───── DATA RECORDS ─────
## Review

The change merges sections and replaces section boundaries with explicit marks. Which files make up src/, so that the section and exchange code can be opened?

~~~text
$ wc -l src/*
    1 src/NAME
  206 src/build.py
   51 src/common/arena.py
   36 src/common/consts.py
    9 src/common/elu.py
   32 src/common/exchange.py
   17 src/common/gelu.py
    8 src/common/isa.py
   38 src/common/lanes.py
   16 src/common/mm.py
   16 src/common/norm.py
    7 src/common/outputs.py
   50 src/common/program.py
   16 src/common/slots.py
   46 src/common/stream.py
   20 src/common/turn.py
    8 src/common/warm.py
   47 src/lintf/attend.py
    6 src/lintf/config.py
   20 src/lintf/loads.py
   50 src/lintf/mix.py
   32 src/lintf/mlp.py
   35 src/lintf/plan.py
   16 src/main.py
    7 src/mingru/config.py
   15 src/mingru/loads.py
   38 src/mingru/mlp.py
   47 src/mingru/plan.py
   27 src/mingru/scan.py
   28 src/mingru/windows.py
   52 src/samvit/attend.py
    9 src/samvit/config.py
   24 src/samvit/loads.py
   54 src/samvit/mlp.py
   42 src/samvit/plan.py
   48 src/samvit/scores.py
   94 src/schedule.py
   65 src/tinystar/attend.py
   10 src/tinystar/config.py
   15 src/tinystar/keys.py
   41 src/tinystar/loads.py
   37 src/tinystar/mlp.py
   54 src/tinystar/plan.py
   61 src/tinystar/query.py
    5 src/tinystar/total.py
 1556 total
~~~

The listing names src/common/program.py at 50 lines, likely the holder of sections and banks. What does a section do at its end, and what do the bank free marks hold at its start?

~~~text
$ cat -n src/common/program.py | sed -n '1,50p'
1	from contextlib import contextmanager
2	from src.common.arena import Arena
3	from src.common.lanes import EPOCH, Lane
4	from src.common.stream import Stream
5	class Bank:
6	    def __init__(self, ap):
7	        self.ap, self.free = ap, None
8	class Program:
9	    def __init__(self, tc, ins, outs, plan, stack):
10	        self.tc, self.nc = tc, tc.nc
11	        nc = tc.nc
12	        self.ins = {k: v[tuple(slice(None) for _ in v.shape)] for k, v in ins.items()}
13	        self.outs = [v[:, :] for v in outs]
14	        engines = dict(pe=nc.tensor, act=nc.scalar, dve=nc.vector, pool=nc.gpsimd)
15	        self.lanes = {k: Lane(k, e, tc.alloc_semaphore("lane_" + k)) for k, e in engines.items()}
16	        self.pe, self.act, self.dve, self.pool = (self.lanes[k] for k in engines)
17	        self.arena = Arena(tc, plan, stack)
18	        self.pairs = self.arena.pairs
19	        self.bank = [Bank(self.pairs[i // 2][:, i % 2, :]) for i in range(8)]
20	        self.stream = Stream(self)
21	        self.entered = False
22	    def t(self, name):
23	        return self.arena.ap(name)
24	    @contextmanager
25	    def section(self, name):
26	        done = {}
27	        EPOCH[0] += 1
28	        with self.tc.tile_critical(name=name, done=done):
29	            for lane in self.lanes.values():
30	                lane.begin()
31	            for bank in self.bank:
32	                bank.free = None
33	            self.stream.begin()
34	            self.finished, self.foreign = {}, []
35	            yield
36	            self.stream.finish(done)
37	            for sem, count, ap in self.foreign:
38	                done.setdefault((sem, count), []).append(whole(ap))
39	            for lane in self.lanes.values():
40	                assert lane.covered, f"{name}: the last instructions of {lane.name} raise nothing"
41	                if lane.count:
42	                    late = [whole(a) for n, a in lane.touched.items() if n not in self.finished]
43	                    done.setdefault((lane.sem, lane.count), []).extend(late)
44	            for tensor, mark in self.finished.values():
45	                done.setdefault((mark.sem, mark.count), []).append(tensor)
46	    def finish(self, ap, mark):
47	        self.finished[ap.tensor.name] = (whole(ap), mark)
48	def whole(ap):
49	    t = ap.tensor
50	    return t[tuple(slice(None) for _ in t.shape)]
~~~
─────
# WORK INSTRUCTIONS
What lines in the data above contain the word "arena"? Show them all.

# RESULT FOR THIS EXERCISE
   51 src/common/arena.py
2	from src.common.arena import Arena
17	        self.arena = Arena(tc, plan, stack)
18	        self.pairs = self.arena.pairs
23	        return self.arena.ap(name)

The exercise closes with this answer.